(Data section)
========================================

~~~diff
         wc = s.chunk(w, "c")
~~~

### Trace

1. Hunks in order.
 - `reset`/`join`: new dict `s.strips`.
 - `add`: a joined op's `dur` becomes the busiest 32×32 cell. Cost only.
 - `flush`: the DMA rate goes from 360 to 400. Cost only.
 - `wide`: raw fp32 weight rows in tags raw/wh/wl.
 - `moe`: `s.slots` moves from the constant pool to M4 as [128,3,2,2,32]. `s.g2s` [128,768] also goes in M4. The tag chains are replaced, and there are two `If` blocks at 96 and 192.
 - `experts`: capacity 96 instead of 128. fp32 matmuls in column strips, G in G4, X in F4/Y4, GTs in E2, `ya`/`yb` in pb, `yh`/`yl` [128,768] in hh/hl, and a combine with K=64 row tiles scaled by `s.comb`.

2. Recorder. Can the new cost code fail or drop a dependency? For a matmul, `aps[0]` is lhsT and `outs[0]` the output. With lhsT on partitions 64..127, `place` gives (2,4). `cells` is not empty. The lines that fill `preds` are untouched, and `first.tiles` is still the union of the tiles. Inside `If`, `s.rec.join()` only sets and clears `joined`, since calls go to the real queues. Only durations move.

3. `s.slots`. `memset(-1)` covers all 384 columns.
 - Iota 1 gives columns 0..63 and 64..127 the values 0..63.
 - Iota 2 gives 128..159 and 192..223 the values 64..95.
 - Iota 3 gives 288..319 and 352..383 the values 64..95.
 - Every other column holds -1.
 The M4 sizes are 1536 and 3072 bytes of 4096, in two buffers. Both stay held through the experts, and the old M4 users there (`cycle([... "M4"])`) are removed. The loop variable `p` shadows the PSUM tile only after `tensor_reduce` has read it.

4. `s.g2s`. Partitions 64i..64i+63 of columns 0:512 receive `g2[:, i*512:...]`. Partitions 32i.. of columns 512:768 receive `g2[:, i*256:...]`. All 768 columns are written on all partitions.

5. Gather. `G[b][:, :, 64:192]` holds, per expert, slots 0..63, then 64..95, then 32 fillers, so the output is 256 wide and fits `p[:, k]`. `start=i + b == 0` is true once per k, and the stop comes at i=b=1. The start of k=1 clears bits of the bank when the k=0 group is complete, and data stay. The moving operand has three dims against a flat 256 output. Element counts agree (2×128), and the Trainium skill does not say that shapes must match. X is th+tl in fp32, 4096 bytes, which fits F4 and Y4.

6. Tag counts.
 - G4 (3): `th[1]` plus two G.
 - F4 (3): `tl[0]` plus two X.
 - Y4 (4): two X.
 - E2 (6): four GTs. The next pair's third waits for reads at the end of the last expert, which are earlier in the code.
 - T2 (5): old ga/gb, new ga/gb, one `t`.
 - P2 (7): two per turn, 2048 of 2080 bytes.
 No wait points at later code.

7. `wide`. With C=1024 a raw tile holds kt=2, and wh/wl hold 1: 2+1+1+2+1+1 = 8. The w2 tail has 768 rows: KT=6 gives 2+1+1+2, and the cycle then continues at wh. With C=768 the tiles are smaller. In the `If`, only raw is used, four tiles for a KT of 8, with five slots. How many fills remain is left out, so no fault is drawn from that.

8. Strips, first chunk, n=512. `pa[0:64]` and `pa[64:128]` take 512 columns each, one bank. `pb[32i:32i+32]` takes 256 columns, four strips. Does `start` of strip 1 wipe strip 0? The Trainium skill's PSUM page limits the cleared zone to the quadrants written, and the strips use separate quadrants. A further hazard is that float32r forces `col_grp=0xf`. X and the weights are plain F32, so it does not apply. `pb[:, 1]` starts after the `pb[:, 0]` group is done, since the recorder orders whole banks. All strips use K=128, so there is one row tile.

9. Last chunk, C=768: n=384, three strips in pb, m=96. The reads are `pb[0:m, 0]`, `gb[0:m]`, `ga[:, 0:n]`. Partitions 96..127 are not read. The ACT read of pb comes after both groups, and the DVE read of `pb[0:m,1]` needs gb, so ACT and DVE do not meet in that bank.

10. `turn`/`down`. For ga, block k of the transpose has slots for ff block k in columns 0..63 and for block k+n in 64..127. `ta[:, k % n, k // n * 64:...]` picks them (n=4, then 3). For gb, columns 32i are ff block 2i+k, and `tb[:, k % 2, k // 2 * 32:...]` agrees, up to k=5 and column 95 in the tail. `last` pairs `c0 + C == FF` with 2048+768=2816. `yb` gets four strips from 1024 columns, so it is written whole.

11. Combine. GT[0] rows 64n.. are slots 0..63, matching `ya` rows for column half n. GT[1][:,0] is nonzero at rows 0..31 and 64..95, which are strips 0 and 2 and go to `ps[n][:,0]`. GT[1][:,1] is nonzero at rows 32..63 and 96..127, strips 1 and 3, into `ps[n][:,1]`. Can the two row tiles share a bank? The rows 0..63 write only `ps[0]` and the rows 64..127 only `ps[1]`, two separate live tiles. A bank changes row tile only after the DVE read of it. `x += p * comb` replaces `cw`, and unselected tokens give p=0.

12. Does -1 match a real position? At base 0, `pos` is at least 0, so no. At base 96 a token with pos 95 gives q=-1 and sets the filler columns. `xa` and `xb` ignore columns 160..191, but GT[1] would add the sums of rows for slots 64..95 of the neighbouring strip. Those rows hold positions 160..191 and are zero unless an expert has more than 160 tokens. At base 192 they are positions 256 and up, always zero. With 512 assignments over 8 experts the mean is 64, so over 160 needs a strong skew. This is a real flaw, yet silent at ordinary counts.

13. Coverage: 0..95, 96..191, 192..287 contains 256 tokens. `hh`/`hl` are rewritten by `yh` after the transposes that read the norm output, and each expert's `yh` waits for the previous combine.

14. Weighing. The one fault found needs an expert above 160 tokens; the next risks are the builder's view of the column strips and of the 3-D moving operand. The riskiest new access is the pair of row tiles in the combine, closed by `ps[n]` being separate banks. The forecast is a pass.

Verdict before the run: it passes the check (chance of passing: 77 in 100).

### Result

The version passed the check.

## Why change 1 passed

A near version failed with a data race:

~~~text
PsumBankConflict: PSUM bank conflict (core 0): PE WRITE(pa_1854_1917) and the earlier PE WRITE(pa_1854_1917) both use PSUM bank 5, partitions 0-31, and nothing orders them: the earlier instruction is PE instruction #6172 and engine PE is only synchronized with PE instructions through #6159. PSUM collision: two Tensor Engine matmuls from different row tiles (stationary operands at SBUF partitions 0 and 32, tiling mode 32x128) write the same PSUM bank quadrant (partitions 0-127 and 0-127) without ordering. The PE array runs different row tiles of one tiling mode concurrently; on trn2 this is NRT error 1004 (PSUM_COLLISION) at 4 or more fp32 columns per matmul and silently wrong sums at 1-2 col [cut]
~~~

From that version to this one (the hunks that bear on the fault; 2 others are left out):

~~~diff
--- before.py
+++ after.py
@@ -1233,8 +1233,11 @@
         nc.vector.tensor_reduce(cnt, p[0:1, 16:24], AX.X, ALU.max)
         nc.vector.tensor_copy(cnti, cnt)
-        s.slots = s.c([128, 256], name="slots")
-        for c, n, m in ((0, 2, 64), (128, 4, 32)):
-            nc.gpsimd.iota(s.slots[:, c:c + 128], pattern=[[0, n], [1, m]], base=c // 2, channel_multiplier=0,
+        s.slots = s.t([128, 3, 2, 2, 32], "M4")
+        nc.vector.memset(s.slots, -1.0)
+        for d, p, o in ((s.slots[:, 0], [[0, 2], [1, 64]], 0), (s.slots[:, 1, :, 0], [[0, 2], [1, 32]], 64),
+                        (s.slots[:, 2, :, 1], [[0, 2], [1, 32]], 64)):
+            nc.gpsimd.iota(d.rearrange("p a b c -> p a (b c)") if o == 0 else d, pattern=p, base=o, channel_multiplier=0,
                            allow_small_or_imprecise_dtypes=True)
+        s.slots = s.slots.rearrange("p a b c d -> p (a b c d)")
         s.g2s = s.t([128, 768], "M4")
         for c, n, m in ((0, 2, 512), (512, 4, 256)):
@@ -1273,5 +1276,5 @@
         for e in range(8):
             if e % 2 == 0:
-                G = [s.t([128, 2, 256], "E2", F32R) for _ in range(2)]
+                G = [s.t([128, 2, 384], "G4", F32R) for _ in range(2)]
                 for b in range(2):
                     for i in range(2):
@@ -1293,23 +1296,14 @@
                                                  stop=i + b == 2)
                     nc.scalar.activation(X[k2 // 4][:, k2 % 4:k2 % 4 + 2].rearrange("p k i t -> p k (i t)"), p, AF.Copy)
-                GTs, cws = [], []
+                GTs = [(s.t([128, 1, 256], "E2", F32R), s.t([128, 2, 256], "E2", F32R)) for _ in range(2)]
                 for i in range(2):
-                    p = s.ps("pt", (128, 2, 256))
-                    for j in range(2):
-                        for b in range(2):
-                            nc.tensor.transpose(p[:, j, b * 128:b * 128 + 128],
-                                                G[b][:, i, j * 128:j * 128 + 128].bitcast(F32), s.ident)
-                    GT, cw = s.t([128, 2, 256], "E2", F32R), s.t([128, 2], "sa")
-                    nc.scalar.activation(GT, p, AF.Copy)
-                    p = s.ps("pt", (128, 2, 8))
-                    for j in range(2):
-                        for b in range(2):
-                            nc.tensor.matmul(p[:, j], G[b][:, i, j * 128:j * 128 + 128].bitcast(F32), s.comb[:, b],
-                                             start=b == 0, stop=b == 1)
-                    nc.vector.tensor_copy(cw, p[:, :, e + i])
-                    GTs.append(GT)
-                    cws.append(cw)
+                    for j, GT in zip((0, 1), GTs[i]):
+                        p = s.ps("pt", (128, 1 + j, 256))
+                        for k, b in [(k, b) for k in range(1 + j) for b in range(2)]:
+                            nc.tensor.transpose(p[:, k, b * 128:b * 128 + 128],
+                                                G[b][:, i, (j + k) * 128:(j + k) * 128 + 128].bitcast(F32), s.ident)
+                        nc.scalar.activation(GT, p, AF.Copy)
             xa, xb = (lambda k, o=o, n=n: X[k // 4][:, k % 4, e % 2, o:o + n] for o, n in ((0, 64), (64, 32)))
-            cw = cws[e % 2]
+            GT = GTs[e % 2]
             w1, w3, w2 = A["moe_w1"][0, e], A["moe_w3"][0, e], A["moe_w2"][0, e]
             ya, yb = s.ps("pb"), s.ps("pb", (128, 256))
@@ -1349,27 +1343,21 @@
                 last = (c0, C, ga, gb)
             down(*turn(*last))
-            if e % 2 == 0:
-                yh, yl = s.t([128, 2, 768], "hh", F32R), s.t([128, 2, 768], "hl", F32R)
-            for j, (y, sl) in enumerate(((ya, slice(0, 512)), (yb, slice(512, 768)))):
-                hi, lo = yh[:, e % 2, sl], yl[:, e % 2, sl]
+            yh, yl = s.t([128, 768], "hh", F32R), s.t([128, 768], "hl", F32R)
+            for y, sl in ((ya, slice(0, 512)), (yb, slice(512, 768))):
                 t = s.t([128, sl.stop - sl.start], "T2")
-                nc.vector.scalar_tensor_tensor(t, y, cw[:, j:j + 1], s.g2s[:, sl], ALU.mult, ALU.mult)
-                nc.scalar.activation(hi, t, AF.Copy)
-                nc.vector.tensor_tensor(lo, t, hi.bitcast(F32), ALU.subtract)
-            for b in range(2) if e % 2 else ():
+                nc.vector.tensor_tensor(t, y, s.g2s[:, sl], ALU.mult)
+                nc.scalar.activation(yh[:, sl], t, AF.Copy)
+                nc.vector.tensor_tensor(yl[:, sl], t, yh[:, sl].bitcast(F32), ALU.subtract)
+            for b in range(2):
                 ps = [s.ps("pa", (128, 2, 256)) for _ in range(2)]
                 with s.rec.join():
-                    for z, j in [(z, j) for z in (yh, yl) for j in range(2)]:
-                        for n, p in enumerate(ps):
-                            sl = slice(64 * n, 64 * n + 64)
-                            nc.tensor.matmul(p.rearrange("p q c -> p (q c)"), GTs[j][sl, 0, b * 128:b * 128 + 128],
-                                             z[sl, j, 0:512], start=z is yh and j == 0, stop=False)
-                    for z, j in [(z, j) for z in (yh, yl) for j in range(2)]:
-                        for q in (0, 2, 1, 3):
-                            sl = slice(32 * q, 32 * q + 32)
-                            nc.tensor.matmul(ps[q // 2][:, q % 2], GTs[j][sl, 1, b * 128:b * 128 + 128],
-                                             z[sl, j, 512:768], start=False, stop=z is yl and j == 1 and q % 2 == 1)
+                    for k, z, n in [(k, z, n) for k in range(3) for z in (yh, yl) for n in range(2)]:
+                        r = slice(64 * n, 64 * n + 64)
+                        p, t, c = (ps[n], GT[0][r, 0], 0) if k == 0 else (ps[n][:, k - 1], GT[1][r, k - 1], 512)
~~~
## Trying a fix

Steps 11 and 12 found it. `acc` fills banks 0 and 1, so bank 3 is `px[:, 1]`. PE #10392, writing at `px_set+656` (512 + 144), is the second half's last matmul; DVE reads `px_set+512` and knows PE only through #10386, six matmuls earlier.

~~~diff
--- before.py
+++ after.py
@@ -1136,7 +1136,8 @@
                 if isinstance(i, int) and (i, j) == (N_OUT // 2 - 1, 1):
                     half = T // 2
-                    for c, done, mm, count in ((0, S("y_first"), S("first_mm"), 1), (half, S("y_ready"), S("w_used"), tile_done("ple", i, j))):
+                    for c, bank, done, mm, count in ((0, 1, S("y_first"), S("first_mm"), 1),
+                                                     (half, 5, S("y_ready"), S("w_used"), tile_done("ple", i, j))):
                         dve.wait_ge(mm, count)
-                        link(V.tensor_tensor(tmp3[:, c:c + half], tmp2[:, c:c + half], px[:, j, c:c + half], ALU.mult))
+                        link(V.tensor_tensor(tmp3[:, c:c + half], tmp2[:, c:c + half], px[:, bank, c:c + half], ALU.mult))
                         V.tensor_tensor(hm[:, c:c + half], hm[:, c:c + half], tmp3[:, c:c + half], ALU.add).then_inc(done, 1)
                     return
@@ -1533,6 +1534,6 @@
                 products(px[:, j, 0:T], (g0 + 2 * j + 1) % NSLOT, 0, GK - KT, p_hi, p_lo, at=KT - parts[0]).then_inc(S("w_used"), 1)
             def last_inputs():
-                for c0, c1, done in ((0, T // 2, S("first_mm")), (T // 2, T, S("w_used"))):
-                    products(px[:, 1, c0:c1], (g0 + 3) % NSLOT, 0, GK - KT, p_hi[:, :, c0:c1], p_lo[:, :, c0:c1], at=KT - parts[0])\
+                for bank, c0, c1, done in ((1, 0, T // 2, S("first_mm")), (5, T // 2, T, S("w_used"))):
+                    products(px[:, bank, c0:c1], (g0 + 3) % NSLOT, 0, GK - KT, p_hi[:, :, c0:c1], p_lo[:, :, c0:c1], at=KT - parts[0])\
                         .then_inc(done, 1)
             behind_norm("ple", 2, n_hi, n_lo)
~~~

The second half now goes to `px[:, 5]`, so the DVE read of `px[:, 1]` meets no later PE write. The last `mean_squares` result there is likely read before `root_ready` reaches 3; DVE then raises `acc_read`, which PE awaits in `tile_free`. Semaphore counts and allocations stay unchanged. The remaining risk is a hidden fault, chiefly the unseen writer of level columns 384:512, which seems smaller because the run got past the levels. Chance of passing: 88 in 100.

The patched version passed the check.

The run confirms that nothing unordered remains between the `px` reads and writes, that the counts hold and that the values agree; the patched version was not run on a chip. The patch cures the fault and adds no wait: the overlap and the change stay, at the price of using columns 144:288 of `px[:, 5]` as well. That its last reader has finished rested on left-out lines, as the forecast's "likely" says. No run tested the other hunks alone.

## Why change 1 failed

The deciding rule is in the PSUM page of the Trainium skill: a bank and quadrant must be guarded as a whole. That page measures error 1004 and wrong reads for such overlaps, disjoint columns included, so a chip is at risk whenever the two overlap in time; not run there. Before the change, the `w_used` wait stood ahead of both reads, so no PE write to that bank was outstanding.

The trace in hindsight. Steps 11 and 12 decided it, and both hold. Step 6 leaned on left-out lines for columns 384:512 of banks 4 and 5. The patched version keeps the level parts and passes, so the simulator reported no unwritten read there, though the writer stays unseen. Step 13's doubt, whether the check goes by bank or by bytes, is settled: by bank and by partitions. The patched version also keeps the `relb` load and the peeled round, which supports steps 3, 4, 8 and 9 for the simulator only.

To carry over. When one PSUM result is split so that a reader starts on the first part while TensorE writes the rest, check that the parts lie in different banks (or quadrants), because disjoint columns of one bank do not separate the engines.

========================================

(Exercise goal) Copy out word for word each line of the listing, from the very first line down to the line containing "96 and 192.", and stop after that line.

(Expected answer)
~~~diff
         wc = s.chunk(w, "c")
~~~

### Trace

1. Hunks in order.
 - `reset`/`join`: new dict `s.strips`.
 - `add`: a joined op's `dur` becomes the busiest 32×32 cell. Cost only.
 - `flush`: the DMA rate goes from 360 to 400. Cost only.
 - `wide`: raw fp32 weight rows in tags raw/wh/wl.
 - `moe`: `s.slots` moves from the constant pool to M4 as [128,3,2,2,32]. `s.g2s` [128,768] also goes in M4. The tag chains are replaced, and there are two `If` blocks at 96 and 192.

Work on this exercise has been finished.